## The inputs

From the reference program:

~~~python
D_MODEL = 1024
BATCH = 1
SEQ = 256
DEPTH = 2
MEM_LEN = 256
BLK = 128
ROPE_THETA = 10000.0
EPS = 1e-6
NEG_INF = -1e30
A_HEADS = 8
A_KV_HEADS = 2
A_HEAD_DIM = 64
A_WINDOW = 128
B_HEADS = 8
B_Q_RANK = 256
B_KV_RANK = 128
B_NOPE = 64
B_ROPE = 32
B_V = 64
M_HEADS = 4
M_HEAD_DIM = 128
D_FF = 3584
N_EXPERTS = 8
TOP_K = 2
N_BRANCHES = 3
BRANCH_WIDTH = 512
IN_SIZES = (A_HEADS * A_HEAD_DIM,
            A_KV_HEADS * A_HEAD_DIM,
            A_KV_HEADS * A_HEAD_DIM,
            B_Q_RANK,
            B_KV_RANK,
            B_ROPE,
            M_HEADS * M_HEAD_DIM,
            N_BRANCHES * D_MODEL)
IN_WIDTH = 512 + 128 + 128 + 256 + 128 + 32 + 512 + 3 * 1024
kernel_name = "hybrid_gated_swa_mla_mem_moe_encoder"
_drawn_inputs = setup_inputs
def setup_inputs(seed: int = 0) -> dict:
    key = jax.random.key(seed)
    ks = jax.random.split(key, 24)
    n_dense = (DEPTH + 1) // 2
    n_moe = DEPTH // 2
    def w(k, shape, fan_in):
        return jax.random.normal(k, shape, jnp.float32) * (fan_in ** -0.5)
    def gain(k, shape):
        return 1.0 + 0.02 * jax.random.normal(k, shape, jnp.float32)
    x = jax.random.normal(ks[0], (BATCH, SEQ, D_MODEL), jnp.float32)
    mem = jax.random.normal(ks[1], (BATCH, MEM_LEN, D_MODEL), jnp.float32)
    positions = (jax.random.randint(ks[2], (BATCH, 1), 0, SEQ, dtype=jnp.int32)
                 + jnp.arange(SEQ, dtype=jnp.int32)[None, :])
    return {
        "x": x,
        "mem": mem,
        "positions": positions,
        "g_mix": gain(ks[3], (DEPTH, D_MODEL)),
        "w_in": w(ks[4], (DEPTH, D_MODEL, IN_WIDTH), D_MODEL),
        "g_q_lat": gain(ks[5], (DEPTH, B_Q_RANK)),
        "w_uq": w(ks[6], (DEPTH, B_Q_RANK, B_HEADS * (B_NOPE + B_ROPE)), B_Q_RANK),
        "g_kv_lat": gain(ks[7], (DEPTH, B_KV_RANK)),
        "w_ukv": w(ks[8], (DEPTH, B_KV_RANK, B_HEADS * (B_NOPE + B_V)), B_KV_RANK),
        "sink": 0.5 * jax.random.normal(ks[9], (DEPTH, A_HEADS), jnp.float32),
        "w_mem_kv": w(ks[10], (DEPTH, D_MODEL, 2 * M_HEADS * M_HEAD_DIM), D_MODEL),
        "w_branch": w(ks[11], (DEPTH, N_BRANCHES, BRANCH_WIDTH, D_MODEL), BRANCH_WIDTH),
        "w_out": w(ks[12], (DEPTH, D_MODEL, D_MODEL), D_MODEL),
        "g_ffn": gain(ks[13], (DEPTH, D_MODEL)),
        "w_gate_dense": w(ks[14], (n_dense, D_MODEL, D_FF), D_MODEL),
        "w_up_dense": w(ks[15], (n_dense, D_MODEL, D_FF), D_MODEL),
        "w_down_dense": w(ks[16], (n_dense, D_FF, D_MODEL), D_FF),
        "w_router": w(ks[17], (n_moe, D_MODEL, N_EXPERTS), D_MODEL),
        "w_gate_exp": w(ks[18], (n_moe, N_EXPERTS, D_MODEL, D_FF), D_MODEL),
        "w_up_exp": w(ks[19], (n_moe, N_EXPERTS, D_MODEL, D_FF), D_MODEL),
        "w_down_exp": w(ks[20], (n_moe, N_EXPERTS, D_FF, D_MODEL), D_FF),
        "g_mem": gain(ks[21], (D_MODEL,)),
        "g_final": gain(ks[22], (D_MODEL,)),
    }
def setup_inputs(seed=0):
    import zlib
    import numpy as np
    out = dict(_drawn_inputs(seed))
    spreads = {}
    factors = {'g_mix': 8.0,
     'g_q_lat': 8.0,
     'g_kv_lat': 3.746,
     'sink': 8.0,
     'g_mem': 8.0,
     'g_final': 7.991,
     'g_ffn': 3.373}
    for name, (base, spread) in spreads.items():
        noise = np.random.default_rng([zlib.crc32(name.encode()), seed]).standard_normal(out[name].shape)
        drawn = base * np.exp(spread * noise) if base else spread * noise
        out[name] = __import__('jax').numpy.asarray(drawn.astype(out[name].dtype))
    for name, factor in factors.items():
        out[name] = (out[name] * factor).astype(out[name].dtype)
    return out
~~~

================

▶ _EXERCISE OBJECTIVE_: Only lines that hold the string "BATCH" belong in the answer, so copy every one of them from the records.

▶ _REPLY TO THE TASK_:
BATCH = 1
    x = jax.random.normal(ks[0], (BATCH, SEQ, D_MODEL), jnp.float32)
    mem = jax.random.normal(ks[1], (BATCH, MEM_LEN, D_MODEL), jnp.float32)
    positions = (jax.random.randint(ks[2], (BATCH, 1), 0, SEQ, dtype=jnp.int32)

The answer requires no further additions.